Filter out every line below that lacks "gate", and copy the rest.

[The input]

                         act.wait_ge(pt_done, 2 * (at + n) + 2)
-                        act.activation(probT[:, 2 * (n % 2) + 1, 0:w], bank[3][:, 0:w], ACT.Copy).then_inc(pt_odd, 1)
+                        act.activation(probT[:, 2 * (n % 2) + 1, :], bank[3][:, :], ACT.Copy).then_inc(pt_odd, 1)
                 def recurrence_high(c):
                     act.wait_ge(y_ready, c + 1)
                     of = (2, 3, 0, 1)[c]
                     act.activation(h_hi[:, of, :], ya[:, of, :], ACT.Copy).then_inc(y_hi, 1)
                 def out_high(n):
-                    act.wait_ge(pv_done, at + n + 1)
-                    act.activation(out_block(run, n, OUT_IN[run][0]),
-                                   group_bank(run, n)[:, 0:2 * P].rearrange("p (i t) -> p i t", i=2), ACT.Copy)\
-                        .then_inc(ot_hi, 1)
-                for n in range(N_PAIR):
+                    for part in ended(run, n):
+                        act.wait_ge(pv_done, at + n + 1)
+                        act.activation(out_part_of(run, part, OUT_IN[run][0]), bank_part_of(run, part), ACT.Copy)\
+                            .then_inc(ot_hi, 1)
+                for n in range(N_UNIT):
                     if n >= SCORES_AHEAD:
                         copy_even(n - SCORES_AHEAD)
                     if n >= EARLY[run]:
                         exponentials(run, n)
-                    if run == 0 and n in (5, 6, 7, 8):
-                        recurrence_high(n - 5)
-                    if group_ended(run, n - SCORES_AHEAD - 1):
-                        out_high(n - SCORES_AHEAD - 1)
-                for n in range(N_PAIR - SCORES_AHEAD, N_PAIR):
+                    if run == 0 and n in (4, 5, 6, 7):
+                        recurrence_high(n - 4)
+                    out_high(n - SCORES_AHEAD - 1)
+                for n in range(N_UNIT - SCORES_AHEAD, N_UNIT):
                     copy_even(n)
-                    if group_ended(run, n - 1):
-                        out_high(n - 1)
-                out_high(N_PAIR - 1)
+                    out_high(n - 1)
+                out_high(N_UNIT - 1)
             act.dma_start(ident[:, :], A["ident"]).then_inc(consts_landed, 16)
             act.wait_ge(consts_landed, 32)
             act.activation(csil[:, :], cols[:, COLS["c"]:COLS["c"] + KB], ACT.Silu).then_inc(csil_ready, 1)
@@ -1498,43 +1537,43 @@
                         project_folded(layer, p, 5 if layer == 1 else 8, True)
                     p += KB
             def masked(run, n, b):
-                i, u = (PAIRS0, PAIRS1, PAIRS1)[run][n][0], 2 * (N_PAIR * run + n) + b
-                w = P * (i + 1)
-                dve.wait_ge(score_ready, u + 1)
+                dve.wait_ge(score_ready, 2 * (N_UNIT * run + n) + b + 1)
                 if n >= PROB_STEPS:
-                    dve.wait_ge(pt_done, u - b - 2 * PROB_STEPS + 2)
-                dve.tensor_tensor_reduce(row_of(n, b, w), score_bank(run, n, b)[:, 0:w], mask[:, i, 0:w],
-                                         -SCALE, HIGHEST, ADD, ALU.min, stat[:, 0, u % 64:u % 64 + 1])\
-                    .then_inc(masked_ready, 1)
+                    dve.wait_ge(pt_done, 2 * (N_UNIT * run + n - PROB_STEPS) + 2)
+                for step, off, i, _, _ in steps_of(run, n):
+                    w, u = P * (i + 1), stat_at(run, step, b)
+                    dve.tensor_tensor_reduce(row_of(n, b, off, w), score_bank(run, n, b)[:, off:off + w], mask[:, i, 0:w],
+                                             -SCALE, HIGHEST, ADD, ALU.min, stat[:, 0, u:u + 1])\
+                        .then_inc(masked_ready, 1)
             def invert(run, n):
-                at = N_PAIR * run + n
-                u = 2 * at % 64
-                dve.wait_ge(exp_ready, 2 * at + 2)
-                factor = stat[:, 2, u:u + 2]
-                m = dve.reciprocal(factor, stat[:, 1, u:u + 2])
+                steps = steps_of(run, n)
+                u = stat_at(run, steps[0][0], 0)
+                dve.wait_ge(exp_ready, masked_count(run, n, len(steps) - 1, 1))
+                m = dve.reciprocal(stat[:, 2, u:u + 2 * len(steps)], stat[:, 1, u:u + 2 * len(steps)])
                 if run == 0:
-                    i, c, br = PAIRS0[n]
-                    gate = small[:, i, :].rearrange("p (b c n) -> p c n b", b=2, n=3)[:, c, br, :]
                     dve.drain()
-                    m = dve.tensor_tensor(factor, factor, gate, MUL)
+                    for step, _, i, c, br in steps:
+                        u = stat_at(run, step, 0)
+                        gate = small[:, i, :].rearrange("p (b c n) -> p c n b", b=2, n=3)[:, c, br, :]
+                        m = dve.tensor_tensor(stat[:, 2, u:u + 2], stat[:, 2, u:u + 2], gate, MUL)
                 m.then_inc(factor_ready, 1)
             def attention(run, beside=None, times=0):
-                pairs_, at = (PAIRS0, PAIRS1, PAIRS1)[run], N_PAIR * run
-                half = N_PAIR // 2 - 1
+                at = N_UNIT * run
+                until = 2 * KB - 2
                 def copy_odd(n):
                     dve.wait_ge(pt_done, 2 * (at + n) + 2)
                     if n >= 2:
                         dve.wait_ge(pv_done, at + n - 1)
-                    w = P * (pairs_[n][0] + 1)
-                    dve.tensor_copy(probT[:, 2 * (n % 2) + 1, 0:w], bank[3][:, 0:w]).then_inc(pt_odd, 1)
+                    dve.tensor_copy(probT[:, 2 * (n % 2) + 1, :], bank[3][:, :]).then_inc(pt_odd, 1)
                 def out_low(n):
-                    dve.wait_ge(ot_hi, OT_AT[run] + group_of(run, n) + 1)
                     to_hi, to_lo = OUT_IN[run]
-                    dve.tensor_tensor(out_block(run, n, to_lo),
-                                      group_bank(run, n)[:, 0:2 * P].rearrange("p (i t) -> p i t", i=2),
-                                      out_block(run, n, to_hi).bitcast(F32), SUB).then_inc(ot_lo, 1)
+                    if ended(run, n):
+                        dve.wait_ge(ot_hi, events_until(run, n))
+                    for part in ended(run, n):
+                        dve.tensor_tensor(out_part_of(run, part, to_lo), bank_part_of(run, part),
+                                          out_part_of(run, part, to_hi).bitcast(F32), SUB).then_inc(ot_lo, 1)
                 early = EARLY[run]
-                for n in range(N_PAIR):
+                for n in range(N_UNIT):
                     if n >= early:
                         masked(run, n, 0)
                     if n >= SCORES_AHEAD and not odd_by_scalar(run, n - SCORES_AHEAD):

[/The input]

* _Response to the exercise_
-                    gate = small[:, i, :].rearrange("p (b c n) -> p c n b", b=2, n=3)[:, c, br, :]
-                    m = dve.tensor_tensor(factor, factor, gate, MUL)
+                        gate = small[:, i, :].rearrange("p (b c n) -> p c n b", b=2, n=3)[:, c, br, :]
+                        m = dve.tensor_tensor(stat[:, 2, u:u + 2], stat[:, 2, u:u + 2], gate, MUL)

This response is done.